• _Instructions for the task_
Find the lines below holding the word "stop" and copy each of them.

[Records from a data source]
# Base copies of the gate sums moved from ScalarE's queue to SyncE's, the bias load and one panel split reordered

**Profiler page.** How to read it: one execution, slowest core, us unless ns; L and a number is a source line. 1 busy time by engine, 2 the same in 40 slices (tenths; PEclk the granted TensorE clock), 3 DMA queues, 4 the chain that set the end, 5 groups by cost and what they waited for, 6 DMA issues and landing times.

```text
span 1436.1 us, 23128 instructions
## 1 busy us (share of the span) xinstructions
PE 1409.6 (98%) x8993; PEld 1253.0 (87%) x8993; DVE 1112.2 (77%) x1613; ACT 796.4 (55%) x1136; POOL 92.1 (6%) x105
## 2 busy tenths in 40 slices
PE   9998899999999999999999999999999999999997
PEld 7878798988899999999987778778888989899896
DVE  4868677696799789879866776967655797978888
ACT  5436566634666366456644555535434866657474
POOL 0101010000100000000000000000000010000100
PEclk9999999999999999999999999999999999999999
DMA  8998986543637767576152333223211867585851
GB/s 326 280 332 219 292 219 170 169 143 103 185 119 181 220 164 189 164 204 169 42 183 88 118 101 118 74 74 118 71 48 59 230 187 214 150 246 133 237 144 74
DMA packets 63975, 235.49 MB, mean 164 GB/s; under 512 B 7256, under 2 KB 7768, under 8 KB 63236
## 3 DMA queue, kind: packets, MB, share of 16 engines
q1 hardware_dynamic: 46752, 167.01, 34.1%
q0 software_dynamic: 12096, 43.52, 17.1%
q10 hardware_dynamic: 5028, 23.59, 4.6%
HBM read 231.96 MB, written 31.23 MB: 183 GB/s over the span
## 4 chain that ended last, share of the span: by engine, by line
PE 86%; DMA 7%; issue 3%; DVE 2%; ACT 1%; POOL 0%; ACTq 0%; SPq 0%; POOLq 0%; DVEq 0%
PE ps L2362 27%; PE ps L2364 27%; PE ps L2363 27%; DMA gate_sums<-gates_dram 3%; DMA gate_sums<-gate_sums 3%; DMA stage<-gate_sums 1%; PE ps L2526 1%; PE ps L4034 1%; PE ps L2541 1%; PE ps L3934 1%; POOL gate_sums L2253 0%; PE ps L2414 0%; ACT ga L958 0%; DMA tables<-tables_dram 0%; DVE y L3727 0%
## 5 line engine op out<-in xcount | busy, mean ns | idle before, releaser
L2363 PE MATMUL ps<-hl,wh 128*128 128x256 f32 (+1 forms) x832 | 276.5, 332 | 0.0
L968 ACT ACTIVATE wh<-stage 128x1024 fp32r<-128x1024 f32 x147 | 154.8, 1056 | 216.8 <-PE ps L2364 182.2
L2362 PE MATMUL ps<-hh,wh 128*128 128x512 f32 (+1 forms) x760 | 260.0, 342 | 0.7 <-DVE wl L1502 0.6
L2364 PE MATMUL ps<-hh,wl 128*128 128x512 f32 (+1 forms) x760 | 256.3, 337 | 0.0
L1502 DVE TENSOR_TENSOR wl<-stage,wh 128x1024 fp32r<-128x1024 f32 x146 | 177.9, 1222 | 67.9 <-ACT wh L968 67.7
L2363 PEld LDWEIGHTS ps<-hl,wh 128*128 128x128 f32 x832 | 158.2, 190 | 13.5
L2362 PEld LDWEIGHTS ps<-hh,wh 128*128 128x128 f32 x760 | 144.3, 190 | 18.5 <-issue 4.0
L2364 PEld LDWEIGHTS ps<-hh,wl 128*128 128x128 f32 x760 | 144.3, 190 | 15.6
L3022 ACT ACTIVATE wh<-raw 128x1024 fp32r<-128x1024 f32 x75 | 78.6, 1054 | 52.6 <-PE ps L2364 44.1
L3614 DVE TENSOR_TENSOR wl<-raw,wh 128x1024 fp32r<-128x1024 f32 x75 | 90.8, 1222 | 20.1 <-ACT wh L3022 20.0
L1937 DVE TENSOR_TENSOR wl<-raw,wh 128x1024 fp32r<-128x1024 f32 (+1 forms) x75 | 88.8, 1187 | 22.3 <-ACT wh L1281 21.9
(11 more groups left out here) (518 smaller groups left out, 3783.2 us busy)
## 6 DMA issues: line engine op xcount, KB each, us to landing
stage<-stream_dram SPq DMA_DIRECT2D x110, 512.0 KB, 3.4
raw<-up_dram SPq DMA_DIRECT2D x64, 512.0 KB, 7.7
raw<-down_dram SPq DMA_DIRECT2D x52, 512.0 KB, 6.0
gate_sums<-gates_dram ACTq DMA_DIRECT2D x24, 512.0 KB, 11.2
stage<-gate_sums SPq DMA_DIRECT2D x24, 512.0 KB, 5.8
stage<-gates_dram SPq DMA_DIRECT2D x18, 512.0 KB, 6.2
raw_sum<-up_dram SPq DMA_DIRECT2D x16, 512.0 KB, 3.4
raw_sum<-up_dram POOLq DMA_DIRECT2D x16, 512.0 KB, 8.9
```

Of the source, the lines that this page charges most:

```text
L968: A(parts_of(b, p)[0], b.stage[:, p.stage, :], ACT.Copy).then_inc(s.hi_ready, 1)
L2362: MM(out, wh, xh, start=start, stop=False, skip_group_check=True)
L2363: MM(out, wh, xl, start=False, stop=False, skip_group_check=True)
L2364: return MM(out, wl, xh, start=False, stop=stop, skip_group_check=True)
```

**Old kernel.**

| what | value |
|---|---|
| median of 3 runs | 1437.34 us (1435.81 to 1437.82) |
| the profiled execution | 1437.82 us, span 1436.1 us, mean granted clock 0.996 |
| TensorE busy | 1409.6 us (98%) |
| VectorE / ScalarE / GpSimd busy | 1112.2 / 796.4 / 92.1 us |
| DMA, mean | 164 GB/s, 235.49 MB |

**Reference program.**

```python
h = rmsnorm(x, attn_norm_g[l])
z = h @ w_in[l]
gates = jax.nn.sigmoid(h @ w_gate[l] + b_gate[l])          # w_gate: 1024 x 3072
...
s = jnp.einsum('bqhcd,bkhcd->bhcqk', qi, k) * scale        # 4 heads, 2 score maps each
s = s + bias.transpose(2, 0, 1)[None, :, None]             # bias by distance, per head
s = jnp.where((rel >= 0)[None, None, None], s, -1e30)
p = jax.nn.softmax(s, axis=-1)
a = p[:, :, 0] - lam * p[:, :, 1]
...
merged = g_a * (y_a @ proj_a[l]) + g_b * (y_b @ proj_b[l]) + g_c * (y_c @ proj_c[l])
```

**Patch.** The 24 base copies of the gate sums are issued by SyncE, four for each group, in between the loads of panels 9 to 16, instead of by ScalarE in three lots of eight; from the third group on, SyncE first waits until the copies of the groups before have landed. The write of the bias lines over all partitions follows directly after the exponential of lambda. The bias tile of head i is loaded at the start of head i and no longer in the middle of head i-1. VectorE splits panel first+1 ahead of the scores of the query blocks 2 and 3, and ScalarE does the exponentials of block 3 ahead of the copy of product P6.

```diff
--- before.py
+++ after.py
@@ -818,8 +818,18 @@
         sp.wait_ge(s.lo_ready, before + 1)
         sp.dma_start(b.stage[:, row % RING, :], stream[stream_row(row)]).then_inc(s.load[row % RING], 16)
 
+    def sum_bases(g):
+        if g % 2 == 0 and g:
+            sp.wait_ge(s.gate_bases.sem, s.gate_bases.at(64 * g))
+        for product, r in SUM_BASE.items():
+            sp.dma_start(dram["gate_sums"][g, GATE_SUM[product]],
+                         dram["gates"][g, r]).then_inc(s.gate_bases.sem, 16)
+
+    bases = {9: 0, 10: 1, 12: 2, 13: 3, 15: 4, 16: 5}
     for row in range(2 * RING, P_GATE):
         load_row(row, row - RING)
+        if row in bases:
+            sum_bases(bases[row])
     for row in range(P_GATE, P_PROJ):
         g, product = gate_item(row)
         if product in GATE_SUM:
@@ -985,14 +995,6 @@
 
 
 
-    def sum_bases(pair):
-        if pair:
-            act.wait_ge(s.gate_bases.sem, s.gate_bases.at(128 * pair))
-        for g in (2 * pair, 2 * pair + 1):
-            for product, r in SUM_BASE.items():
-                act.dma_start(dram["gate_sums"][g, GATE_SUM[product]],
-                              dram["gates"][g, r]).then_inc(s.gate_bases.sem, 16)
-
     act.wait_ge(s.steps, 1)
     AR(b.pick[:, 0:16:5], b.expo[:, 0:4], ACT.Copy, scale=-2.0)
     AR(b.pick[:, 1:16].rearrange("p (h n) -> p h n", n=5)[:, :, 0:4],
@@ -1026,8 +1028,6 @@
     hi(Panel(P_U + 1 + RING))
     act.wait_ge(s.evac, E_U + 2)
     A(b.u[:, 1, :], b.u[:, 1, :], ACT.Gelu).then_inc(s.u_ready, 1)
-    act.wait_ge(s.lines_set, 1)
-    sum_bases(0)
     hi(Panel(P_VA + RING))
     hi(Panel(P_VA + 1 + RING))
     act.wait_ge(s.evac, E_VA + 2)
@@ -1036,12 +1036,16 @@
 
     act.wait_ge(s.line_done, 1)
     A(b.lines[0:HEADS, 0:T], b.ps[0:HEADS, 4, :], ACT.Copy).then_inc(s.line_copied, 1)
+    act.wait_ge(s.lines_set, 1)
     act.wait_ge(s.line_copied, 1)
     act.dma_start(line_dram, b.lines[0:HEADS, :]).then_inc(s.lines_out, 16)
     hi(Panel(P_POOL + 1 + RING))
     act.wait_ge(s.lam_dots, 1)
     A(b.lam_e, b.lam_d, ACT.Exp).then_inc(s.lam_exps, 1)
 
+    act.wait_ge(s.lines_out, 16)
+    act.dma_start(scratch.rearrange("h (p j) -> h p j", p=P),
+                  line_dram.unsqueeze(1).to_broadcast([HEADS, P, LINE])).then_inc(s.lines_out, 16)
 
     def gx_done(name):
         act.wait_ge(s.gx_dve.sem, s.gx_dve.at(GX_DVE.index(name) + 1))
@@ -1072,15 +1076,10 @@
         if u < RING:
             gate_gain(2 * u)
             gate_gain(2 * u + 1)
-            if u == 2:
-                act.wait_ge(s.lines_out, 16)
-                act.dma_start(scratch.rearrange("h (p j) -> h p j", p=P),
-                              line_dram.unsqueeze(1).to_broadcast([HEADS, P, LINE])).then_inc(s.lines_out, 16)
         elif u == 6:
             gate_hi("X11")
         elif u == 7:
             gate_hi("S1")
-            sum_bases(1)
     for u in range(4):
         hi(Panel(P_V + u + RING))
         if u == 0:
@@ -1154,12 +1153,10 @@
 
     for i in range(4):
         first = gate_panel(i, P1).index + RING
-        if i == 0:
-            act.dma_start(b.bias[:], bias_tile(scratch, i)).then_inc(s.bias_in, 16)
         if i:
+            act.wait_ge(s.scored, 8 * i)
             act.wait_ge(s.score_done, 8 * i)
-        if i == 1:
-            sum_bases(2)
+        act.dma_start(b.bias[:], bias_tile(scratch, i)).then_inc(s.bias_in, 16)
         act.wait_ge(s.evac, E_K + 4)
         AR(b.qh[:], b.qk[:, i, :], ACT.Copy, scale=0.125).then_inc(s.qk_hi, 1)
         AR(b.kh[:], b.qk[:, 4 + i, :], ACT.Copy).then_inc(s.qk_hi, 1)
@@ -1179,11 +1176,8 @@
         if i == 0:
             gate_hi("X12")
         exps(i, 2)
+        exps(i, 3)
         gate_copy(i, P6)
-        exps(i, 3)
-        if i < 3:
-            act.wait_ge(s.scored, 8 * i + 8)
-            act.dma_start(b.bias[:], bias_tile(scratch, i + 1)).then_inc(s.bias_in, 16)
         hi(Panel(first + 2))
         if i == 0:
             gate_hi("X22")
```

• _Response box_
L2362: MM(out, wh, xh, start=start, stop=False, skip_group_check=True)
L2363: MM(out, wh, xl, start=False, stop=False, skip_group_check=True)
L2364: return MM(out, wl, xh, start=False, stop=stop, skip_group_check=True)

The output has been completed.